Stored entries:

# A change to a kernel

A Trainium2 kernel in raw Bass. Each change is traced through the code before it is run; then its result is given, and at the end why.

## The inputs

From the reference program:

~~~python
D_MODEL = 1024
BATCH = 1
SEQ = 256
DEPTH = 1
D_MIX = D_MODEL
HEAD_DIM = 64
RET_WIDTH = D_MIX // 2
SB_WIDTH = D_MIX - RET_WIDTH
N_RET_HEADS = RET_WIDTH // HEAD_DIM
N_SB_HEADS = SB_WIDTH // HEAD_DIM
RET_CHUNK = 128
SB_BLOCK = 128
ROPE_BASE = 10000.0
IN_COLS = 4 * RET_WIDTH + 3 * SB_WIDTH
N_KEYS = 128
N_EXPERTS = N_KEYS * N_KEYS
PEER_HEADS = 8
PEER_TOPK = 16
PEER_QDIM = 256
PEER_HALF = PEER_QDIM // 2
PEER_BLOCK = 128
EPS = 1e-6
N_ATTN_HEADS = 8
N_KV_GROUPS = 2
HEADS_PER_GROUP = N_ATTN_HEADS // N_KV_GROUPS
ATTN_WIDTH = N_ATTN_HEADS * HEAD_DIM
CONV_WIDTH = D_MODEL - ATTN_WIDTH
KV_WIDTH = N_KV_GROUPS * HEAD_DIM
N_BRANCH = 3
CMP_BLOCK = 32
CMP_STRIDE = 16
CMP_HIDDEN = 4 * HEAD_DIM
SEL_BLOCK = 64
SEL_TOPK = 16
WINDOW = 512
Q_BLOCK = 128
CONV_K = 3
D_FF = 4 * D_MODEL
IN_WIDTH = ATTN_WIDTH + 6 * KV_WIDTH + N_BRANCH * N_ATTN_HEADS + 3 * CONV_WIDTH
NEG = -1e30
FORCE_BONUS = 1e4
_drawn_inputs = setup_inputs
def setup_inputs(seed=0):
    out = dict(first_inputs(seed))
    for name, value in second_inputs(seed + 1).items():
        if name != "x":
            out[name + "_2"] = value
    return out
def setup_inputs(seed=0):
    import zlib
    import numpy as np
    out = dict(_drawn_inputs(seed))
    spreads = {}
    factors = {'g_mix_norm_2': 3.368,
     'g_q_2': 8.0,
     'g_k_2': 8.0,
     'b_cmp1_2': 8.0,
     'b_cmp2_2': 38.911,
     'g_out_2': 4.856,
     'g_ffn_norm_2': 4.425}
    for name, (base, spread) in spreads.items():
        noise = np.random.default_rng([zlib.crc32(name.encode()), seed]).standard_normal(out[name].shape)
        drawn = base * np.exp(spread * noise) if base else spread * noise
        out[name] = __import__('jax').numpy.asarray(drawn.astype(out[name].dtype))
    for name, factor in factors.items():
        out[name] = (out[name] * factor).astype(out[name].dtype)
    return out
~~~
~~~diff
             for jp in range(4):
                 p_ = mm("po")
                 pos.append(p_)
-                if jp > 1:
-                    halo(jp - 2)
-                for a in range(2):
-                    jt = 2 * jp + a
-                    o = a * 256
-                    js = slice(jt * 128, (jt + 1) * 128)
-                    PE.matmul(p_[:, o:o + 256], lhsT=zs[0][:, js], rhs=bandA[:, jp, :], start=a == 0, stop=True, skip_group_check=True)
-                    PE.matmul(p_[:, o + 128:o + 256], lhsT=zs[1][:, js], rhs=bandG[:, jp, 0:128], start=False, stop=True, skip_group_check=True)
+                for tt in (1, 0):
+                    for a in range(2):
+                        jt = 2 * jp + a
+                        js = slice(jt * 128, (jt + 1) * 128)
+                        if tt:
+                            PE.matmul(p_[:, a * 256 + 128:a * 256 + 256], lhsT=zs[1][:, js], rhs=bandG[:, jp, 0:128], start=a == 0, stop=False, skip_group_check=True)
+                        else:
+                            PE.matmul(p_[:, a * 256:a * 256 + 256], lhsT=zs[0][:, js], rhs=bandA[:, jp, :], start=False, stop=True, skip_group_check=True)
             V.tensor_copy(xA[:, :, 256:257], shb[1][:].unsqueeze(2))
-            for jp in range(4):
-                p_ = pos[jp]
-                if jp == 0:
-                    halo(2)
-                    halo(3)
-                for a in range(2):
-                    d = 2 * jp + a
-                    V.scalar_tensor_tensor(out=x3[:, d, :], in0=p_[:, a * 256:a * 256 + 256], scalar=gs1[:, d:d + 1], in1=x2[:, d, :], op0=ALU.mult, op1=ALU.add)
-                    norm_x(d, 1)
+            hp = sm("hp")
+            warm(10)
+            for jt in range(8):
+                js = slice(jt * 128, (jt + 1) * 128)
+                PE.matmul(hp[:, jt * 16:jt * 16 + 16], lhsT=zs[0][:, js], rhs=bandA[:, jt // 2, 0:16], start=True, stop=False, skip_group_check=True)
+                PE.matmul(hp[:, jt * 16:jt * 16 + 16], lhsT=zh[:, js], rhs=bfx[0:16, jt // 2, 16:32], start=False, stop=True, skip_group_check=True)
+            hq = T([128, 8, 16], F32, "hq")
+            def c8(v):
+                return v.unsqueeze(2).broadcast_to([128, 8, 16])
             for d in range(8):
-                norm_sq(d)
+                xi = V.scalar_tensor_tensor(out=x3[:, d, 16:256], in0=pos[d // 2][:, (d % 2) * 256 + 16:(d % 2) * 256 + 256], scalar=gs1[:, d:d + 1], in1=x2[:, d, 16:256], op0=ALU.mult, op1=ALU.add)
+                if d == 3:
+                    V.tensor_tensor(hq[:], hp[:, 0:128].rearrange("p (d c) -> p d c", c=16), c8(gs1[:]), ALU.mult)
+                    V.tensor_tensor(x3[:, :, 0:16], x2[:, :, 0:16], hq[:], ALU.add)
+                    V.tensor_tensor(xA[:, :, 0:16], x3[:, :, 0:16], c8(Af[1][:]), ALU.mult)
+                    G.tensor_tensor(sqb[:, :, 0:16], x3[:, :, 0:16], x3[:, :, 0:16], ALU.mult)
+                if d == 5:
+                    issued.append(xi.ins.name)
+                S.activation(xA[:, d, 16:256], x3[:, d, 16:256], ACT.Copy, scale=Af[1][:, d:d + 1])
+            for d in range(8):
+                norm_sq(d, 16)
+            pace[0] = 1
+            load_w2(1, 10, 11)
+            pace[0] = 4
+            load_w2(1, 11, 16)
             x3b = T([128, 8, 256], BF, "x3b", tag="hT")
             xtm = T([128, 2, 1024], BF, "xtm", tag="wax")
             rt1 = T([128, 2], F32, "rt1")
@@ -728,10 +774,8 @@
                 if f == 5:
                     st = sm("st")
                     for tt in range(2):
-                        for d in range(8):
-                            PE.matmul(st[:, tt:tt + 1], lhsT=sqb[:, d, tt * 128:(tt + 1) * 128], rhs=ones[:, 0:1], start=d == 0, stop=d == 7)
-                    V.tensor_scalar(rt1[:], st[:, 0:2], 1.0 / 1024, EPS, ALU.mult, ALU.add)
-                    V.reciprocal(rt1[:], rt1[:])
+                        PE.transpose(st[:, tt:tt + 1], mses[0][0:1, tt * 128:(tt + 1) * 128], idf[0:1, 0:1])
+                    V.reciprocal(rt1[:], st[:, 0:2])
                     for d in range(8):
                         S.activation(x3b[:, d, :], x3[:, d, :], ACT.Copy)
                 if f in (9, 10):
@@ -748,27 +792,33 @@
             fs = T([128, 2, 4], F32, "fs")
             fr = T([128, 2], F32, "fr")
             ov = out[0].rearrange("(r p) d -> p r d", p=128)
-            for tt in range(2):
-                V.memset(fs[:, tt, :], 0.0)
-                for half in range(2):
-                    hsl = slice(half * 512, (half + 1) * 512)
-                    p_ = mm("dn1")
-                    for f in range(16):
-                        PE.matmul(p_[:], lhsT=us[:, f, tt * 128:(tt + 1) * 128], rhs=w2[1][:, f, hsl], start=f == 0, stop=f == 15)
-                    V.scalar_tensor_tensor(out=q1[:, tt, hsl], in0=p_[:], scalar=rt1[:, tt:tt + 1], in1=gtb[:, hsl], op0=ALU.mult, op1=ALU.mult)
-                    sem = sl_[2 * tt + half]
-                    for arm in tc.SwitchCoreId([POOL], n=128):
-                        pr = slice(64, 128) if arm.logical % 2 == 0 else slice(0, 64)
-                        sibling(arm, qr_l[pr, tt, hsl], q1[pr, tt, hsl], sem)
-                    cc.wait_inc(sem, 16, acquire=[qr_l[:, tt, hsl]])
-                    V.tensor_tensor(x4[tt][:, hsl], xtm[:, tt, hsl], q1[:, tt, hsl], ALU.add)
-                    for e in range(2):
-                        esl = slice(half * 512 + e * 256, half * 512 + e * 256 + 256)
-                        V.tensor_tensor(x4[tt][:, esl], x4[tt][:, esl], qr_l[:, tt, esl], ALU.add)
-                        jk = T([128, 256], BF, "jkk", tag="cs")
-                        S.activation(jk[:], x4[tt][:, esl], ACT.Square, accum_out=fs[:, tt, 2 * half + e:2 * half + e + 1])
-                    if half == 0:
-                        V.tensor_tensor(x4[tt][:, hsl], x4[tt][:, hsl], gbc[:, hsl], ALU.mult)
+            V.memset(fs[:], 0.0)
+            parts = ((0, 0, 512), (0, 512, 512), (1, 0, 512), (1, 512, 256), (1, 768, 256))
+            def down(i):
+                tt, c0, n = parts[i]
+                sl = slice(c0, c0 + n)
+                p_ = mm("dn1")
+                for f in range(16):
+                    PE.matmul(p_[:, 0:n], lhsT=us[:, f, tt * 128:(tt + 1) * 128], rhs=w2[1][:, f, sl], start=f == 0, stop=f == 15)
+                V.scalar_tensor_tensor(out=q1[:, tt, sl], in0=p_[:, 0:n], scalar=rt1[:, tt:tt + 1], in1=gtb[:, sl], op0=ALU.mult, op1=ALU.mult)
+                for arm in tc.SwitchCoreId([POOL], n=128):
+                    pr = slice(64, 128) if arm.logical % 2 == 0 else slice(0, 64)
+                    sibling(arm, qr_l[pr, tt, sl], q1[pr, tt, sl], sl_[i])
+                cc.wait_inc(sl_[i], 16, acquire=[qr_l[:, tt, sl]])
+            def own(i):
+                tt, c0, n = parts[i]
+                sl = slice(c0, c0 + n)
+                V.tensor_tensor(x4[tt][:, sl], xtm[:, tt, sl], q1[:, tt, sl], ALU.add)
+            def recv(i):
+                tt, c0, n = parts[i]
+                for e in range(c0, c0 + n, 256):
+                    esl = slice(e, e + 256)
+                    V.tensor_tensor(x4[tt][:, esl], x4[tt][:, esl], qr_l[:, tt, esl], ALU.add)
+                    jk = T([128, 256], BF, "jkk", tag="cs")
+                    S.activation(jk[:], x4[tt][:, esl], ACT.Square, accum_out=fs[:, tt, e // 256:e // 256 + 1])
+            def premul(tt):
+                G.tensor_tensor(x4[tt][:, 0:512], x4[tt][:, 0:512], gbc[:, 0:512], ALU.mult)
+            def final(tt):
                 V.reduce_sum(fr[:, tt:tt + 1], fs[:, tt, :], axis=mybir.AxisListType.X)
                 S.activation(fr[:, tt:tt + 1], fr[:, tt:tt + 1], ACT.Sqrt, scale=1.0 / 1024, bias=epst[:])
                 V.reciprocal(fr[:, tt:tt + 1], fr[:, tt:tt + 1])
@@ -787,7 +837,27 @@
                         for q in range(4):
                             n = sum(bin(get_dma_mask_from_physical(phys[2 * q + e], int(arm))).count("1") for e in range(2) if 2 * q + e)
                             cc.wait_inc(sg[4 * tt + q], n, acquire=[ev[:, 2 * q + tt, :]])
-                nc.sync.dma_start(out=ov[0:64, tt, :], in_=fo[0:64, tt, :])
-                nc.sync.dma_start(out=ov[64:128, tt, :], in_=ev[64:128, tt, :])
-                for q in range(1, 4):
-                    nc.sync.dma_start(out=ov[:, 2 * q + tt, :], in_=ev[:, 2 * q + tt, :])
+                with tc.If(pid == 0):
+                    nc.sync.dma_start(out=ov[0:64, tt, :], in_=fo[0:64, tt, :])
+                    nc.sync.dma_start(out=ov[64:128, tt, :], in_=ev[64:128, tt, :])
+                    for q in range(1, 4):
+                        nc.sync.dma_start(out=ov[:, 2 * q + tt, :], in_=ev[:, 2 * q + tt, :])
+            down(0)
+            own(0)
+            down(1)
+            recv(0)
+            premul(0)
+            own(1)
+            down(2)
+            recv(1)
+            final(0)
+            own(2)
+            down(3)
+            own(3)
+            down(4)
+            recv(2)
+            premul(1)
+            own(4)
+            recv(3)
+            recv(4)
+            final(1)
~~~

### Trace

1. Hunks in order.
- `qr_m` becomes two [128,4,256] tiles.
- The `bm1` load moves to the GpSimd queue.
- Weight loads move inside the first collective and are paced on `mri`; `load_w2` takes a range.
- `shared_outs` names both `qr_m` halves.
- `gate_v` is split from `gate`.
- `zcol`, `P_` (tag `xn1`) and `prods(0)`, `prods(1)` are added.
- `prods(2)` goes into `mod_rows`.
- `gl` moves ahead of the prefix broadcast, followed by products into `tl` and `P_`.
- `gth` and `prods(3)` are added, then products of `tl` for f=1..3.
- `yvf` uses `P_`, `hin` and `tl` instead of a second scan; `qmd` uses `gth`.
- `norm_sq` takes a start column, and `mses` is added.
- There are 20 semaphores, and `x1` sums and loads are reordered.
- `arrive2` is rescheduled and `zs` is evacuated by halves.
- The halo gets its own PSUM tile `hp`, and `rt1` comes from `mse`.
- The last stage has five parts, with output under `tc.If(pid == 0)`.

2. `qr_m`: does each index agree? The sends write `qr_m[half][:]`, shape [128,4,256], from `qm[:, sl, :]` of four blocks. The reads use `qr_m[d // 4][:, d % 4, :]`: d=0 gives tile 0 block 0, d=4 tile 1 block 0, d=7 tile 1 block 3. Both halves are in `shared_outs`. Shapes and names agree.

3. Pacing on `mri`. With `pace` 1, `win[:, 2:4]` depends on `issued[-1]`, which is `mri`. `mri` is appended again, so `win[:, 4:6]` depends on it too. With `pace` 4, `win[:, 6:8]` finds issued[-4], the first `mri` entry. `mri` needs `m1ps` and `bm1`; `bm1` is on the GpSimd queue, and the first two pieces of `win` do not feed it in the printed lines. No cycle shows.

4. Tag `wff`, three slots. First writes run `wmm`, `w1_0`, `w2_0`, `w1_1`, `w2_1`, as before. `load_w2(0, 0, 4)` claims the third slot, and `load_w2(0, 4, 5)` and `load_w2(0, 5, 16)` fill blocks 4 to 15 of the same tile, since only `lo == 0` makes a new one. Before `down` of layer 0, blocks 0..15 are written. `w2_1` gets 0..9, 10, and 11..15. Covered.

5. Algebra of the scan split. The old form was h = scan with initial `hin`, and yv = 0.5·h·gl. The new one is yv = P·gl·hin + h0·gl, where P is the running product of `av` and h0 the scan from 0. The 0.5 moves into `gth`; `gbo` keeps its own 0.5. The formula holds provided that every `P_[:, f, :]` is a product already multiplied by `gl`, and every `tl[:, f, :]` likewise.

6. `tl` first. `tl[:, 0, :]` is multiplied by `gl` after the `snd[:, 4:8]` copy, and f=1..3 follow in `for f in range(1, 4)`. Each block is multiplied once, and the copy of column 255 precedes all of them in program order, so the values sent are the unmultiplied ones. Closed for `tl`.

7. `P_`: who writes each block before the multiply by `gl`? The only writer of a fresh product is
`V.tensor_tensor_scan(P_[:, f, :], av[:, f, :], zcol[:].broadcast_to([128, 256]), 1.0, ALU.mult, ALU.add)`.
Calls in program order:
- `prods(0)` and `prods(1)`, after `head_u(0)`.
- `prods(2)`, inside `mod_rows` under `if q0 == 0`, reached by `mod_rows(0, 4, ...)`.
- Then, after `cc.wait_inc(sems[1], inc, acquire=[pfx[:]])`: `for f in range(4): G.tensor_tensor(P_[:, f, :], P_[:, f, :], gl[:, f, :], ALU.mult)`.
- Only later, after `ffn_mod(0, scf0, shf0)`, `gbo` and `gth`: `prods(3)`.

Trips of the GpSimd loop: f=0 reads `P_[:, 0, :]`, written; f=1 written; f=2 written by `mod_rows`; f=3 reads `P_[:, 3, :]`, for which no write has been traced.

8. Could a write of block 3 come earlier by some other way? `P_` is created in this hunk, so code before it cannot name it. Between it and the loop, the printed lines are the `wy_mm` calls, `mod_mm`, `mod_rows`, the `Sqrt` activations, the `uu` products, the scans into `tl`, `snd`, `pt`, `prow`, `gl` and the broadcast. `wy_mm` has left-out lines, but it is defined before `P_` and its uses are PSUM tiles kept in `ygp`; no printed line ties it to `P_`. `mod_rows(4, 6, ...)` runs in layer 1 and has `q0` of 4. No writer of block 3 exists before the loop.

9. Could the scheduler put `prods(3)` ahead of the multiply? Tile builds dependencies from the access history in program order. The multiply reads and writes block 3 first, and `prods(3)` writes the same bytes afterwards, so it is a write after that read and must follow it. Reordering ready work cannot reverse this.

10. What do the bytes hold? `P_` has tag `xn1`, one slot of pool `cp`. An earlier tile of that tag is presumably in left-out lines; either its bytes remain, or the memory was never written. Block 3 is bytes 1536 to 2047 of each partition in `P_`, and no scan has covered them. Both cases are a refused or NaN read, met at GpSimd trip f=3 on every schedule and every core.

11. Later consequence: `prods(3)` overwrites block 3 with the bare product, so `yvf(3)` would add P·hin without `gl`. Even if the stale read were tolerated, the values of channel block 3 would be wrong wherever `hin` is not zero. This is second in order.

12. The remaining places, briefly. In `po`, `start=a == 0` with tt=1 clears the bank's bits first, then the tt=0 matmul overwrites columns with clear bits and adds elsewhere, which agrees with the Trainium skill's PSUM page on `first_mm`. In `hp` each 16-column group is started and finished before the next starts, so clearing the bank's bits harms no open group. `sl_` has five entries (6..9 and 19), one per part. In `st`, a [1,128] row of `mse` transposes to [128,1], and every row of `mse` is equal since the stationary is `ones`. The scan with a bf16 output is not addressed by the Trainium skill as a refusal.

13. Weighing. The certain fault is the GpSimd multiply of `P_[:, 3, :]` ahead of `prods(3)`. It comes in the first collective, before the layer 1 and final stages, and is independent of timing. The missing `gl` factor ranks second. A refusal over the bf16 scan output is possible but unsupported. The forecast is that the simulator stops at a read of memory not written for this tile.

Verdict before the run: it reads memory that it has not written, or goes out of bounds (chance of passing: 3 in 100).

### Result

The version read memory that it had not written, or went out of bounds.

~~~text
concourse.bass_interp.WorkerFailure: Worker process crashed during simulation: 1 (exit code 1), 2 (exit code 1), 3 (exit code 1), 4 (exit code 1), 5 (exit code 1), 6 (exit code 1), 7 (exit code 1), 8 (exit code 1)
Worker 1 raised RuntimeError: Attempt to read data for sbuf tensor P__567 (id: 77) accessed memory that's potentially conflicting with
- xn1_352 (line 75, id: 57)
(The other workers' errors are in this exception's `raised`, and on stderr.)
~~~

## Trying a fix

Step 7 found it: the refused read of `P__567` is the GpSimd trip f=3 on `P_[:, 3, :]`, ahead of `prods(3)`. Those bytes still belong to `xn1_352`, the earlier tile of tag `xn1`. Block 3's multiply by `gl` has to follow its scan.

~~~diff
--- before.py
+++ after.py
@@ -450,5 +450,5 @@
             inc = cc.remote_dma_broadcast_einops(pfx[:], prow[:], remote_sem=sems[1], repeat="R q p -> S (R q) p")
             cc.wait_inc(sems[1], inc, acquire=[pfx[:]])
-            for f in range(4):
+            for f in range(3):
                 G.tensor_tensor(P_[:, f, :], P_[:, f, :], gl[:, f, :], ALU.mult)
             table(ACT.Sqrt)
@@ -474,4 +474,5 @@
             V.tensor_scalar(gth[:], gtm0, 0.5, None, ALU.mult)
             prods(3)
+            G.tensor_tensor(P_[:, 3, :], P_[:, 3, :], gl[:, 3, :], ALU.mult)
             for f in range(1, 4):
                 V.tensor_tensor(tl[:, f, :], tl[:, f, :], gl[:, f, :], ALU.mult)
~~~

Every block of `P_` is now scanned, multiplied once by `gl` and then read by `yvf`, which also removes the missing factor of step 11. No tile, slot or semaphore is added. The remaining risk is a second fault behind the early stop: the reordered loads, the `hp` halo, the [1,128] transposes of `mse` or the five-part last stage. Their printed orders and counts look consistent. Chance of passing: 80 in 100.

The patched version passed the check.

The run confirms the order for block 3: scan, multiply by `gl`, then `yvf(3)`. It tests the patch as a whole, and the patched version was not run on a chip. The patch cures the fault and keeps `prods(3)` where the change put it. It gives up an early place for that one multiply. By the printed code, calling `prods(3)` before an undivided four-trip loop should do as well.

:: THE TASK ::
The answer must be every line from the entries above that holds the string "collective".

:: RESPONSE TO THIS TASK ::
- Weight loads move inside the first collective and are paced on `mri`; `load_w2` takes a range.
13. Weighing. The certain fault is the GpSimd multiply of `P_[:, 3, :]` ahead of `prods(3)`. It comes in the first collective, before the layer 1 and final stages, and is independent of timing. The missing `gl` factor ranks second. A refusal over the bf16 scan output is possible but unsupported. The forecast is that the simulator stops at a read of memory not written for this tile.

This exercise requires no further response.